*** Supplied records Section Begins ***

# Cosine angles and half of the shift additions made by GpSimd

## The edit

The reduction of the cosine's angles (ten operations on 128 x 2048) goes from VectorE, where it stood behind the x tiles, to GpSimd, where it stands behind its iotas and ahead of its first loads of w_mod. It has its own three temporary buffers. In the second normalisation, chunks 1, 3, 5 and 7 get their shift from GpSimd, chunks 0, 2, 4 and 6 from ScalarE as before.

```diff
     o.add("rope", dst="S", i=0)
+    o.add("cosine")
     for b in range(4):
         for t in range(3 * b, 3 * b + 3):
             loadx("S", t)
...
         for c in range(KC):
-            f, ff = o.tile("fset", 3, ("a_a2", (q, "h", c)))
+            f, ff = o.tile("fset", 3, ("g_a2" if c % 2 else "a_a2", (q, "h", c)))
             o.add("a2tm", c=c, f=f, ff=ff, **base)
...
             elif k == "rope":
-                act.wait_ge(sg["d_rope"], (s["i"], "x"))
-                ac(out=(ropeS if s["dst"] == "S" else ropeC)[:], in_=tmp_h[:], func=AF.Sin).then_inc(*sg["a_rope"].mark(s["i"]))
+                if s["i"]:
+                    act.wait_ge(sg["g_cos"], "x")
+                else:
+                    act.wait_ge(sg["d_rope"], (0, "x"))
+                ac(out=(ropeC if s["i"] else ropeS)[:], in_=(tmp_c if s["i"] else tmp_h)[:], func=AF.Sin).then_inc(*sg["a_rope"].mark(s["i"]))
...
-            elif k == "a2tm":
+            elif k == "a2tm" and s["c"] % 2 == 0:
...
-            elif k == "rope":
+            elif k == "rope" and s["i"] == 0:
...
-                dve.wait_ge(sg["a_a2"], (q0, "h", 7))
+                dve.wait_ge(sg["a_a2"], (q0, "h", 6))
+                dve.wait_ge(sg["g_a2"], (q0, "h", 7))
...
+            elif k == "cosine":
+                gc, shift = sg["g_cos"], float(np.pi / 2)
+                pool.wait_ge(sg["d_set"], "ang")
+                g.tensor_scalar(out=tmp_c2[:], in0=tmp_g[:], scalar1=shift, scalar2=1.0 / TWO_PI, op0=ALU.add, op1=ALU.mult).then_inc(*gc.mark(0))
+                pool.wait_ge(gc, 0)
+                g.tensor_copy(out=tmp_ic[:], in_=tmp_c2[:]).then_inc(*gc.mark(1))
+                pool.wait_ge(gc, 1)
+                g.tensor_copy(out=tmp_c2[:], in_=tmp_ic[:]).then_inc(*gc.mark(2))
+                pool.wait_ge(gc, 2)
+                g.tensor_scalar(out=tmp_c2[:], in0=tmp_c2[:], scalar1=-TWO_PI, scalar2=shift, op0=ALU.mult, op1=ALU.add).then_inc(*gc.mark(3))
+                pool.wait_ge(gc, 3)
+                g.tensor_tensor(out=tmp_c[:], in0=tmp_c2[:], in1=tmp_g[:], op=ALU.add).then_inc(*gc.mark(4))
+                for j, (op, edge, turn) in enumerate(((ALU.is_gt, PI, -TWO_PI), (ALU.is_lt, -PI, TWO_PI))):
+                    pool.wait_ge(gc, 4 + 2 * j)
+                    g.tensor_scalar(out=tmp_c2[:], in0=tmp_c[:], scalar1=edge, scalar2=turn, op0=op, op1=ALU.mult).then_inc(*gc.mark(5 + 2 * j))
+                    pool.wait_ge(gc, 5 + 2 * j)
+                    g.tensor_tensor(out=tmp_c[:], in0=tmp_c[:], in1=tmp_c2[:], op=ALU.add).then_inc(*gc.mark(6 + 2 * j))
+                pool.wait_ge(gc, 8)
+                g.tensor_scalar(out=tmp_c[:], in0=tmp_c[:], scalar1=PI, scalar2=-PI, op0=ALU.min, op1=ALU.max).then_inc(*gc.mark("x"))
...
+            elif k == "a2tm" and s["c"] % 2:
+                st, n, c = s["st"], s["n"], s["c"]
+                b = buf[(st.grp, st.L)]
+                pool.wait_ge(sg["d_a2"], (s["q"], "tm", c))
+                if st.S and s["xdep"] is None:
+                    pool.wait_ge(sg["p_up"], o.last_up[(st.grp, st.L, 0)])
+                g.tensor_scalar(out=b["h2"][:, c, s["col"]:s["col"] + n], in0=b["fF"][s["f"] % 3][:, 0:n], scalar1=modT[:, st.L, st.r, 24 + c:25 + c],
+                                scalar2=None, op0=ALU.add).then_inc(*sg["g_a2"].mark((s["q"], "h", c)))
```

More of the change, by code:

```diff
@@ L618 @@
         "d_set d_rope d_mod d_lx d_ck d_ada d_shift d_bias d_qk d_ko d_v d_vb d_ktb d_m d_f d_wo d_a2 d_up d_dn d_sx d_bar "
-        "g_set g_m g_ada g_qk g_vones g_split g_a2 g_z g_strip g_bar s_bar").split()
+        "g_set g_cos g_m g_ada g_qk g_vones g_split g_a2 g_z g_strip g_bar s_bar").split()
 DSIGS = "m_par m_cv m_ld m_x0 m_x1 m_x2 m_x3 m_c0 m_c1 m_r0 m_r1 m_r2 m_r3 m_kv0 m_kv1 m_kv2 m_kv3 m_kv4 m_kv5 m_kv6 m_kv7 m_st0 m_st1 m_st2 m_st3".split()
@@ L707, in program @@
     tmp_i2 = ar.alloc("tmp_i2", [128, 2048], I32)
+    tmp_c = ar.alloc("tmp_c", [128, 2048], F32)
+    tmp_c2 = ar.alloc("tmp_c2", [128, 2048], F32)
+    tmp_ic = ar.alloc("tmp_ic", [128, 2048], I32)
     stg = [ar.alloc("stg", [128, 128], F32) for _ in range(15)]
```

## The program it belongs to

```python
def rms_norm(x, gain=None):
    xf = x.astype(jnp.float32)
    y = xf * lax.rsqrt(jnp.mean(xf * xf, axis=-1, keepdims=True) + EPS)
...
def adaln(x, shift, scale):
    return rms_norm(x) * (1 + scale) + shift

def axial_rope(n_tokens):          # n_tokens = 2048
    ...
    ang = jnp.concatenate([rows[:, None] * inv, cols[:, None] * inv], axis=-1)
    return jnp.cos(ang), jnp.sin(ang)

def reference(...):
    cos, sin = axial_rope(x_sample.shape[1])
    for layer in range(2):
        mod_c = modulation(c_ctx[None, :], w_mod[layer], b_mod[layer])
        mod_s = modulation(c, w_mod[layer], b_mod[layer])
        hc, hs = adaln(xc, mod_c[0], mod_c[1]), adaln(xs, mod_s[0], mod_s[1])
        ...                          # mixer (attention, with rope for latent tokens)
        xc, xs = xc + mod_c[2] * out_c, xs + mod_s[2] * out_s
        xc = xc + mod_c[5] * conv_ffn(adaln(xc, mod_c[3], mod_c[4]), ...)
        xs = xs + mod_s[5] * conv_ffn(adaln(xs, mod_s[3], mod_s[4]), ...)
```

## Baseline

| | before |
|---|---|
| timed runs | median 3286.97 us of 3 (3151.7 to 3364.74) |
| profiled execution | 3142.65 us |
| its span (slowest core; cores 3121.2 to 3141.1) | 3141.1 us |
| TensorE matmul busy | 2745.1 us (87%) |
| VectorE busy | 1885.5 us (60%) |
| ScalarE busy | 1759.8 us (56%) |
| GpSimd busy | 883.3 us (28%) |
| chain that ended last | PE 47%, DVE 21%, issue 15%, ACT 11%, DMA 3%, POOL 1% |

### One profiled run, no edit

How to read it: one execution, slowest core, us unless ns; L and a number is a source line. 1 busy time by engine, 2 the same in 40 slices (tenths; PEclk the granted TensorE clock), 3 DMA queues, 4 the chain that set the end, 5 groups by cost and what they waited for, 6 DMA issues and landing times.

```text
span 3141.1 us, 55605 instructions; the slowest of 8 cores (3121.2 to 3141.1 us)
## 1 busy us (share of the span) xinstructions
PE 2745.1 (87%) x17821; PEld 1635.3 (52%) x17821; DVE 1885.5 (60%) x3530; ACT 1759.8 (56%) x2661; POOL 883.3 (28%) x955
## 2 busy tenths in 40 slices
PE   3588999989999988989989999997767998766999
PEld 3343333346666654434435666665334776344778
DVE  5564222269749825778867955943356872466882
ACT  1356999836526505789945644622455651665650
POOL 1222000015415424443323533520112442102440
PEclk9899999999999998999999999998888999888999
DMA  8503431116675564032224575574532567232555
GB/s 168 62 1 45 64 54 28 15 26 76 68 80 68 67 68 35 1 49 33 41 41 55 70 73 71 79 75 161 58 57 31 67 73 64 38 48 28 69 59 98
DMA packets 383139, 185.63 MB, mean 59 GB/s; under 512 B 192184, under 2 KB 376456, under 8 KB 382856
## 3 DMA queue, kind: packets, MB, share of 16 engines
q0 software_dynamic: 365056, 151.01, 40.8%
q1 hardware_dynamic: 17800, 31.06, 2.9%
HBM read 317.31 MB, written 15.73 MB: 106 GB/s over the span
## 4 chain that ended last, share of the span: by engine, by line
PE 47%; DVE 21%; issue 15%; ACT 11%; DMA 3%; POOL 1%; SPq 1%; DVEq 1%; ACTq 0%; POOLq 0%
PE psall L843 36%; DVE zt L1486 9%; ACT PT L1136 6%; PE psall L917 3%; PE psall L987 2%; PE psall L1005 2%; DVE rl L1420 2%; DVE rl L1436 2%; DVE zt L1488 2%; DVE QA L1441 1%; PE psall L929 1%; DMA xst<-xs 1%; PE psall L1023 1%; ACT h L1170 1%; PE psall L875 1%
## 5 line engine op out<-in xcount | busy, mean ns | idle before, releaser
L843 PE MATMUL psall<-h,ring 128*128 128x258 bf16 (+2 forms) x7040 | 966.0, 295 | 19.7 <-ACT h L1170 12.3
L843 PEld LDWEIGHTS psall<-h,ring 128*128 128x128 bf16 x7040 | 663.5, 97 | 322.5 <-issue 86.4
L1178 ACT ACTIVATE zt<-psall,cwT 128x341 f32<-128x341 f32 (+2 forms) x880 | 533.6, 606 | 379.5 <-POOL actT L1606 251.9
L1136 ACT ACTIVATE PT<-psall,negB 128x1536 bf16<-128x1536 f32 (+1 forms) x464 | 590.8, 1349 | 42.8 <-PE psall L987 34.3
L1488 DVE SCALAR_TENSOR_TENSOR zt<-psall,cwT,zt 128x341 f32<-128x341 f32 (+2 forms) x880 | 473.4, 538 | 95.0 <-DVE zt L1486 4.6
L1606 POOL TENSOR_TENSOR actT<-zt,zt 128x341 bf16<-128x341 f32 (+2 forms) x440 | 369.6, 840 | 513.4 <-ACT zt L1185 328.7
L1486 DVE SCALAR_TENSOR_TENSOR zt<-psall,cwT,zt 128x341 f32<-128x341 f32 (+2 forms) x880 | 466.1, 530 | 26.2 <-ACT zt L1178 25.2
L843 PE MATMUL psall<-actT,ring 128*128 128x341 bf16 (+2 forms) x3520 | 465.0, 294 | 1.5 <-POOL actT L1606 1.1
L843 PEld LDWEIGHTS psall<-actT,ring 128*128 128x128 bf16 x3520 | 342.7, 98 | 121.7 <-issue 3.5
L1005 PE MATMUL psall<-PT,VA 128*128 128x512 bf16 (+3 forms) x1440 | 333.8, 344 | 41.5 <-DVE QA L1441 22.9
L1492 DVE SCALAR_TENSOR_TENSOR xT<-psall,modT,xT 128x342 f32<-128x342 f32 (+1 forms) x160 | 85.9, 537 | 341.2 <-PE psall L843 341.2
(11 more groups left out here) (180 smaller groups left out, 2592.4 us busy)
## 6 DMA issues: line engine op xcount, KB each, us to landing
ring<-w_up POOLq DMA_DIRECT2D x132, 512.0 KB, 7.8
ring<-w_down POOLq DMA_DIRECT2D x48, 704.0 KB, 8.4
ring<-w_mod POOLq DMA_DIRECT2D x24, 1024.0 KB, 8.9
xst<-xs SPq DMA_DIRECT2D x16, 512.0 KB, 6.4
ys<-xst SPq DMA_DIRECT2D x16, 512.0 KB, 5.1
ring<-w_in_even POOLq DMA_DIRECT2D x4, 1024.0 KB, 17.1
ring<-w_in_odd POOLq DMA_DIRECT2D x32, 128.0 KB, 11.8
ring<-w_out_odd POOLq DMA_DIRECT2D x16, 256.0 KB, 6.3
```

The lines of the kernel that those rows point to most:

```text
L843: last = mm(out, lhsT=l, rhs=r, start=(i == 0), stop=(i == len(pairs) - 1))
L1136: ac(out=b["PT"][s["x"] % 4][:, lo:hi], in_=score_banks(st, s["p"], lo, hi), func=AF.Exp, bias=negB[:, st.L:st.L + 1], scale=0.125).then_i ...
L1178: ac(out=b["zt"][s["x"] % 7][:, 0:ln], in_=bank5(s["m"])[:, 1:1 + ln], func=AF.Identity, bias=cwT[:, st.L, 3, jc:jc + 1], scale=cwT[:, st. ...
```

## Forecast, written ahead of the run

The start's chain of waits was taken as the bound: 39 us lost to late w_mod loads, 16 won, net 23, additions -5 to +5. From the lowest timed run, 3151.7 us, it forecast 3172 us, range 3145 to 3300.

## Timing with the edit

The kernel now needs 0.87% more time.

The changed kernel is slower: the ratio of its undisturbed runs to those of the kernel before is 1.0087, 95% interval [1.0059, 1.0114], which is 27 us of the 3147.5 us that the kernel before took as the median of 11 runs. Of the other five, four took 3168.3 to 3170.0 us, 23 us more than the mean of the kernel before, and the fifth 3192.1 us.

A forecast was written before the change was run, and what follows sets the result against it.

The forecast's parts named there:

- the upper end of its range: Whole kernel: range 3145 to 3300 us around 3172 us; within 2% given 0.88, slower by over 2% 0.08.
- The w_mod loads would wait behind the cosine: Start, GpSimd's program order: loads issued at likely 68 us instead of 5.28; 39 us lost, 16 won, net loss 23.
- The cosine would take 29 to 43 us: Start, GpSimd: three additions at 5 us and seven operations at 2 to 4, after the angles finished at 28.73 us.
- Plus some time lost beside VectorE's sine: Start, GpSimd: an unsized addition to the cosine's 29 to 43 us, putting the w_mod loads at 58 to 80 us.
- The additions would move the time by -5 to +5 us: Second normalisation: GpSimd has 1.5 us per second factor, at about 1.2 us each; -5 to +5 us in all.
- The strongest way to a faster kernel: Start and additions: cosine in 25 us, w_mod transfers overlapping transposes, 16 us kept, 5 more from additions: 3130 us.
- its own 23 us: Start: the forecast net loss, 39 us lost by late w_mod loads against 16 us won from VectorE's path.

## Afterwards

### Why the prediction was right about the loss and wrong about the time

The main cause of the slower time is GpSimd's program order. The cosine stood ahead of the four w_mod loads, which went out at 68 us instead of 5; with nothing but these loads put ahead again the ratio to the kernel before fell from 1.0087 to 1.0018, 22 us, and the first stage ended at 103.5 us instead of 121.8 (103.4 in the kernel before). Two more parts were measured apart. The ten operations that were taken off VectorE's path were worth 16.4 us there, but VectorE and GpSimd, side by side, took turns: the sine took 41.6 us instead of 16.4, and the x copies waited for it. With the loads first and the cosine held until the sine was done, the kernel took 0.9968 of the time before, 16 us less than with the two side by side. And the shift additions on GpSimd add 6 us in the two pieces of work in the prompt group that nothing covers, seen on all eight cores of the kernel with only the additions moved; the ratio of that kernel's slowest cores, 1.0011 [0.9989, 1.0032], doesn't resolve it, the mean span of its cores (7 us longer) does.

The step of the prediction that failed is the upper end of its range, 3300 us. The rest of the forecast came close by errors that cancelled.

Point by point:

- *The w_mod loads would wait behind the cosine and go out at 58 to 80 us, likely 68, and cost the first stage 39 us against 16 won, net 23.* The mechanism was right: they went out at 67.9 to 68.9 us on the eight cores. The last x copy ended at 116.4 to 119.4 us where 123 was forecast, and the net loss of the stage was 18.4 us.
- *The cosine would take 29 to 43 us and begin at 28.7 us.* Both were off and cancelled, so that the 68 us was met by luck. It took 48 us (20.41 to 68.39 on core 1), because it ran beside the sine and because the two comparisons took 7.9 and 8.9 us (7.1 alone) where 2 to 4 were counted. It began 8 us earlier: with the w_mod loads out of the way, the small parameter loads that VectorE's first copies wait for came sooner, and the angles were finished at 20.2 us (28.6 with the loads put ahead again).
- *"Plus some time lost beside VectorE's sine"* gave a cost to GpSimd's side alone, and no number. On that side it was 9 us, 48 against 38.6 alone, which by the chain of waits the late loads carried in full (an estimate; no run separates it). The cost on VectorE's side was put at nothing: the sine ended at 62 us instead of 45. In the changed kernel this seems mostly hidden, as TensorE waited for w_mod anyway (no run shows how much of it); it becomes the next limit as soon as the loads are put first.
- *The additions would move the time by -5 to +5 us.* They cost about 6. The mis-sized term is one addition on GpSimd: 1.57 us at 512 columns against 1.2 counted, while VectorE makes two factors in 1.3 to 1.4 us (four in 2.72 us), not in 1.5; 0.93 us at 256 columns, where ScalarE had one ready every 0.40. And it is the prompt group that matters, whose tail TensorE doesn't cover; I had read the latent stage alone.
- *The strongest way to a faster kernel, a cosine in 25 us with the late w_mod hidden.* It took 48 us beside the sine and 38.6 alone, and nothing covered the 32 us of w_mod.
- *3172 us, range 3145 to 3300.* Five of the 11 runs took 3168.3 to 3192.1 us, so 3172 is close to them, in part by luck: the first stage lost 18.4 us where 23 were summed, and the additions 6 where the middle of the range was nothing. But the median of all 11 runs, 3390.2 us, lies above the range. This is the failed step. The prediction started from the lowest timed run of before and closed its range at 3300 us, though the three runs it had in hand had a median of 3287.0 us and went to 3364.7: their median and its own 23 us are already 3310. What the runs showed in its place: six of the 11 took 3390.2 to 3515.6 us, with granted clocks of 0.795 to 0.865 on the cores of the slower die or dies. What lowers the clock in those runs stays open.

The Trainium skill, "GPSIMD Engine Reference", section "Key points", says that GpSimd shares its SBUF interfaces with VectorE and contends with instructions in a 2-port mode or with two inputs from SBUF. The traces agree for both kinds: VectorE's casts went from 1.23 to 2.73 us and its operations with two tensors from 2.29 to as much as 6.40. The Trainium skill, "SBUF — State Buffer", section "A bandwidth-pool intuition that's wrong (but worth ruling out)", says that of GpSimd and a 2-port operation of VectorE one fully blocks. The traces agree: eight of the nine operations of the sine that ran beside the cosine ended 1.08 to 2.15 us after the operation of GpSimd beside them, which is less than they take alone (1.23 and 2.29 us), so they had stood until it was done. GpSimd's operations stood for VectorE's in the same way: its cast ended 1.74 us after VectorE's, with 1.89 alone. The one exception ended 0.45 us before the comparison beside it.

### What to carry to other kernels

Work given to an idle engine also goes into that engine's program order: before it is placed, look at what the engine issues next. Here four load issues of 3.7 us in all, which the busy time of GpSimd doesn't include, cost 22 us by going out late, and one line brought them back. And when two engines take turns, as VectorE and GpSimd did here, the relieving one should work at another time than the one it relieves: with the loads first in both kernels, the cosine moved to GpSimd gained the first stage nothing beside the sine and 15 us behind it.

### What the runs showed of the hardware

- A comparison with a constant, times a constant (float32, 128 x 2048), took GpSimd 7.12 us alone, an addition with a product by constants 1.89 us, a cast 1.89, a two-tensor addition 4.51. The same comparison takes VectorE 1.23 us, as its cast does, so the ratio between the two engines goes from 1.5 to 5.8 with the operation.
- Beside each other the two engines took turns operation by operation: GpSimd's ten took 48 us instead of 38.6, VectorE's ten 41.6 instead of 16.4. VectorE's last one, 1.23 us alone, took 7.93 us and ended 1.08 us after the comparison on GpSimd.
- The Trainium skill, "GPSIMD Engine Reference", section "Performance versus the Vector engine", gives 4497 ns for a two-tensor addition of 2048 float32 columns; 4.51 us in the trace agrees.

*** Supplied records Section Ends ***

### Description of the task
Every line in the material above that has the word "elif" should be copied.

### Task answer
             elif k == "rope":
-            elif k == "a2tm":
+            elif k == "a2tm" and s["c"] % 2 == 0:
-            elif k == "rope":
+            elif k == "rope" and s["i"] == 0:
+            elif k == "cosine":
+            elif k == "a2tm" and s["c"] % 2:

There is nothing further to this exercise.